- [What the exercise asks]:
Take the line that has "w_route_group: float32 [1, 1024, 4]" and all the lines that come after it in the records, and write them out again exactly. Add no other line.

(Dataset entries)
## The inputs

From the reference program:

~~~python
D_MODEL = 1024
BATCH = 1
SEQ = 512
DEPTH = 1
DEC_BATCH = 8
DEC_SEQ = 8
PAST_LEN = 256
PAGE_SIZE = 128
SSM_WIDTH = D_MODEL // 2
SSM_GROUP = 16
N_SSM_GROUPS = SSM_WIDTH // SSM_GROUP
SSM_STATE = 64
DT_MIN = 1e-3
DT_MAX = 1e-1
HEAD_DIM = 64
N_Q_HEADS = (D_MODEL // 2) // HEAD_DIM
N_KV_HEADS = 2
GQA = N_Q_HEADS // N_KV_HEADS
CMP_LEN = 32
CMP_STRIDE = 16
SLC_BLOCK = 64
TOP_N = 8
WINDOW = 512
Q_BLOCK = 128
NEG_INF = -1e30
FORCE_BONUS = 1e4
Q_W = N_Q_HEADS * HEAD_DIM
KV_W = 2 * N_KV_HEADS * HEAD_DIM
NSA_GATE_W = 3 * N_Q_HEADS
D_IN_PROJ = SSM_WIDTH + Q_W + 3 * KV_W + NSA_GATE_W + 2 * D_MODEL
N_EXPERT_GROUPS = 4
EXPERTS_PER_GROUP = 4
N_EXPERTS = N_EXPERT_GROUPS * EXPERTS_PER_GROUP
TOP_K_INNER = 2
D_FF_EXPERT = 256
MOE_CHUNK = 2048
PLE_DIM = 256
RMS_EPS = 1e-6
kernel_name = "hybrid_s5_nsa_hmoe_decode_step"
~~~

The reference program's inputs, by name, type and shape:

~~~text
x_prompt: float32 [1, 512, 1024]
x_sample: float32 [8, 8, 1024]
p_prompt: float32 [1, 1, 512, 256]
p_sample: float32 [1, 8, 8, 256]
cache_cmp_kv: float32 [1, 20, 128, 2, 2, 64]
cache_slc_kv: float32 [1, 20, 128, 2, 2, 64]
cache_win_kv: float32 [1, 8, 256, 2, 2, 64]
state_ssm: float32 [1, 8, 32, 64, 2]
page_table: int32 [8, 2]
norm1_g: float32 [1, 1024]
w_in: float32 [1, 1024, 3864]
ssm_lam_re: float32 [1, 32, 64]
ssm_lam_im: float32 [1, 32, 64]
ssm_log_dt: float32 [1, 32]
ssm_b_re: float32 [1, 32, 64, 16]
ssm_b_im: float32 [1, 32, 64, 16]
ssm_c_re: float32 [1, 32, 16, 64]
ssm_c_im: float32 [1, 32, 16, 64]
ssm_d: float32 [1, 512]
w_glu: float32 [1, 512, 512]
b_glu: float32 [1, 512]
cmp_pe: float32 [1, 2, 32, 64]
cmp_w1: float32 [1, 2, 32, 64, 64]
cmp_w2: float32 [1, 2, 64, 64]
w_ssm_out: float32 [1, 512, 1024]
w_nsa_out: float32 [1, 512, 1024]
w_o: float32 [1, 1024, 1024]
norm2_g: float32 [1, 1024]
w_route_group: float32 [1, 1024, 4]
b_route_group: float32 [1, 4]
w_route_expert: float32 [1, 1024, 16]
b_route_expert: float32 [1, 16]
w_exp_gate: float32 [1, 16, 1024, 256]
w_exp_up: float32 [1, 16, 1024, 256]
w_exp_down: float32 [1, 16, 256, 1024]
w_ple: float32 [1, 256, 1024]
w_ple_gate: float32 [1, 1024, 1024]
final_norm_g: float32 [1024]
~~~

- [The completed task]:
w_route_group: float32 [1, 1024, 4]
b_route_group: float32 [1, 4]
w_route_expert: float32 [1, 1024, 16]
b_route_expert: float32 [1, 16]
w_exp_gate: float32 [1, 16, 1024, 256]
w_exp_up: float32 [1, 16, 1024, 256]
w_exp_down: float32 [1, 16, 256, 1024]
w_ple: float32 [1, 256, 1024]
w_ple_gate: float32 [1, 1024, 1024]
final_norm_g: float32 [1024]
~~~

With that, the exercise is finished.